__Work request__:
All lines in the records below with the word "else" must be returned.

Stored data entries
************

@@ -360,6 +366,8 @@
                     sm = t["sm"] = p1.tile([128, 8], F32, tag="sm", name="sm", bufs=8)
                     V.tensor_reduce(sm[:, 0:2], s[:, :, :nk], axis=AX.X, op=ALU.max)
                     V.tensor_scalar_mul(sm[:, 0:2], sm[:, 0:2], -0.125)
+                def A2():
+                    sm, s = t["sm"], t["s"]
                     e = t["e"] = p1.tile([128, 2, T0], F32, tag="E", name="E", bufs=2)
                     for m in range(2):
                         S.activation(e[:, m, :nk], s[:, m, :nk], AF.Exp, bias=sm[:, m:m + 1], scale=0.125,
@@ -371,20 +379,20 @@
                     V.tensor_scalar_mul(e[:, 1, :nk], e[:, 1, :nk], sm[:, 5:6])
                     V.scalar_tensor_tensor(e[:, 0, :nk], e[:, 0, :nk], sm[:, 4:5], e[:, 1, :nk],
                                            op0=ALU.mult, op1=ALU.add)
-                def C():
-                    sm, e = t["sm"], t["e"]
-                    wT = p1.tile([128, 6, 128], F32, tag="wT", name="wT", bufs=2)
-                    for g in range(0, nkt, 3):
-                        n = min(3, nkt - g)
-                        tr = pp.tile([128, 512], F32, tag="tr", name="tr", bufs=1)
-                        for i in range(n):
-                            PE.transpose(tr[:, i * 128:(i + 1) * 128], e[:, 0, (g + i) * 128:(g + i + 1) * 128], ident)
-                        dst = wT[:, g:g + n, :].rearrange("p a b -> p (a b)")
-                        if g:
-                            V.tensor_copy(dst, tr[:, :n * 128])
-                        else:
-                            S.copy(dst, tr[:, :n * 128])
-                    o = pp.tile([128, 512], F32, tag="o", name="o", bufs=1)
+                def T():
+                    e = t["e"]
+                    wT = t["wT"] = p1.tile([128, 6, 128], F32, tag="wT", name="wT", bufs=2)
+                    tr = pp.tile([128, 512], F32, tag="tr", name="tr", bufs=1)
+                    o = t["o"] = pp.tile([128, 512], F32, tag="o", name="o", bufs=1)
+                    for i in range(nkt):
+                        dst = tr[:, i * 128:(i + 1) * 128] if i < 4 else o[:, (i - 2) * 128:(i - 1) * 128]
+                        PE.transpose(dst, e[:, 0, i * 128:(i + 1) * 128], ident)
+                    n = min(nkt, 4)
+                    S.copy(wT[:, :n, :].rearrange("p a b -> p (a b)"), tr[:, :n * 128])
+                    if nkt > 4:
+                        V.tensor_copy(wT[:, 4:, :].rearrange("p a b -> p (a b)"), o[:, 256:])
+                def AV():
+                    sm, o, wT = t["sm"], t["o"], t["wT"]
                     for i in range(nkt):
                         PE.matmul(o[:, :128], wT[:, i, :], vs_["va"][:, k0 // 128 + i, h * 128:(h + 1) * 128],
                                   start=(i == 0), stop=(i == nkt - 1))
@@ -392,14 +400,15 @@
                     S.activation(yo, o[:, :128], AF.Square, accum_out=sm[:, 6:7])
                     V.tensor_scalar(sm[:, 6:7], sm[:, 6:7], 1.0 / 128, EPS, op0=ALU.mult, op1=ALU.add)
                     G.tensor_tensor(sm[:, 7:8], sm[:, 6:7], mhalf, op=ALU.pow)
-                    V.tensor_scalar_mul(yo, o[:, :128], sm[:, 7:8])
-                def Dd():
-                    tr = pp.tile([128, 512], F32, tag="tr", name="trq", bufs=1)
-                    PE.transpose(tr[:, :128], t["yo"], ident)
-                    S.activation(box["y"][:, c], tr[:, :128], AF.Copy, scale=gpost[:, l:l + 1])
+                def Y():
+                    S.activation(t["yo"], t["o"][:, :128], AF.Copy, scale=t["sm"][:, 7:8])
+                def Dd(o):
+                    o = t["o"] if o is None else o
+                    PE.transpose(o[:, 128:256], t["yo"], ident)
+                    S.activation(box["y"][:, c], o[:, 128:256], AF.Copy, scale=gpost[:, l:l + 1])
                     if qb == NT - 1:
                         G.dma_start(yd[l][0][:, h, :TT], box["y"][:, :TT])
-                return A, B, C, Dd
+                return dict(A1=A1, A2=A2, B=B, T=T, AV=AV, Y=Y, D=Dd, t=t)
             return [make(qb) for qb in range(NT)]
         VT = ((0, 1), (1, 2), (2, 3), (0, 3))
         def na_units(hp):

************

__Response for this exercise__:
-                        else:
+                        dst = tr[:, i * 128:(i + 1) * 128] if i < 4 else o[:, (i - 2) * 128:(i - 1) * 128]
+                    o = t["o"] if o is None else o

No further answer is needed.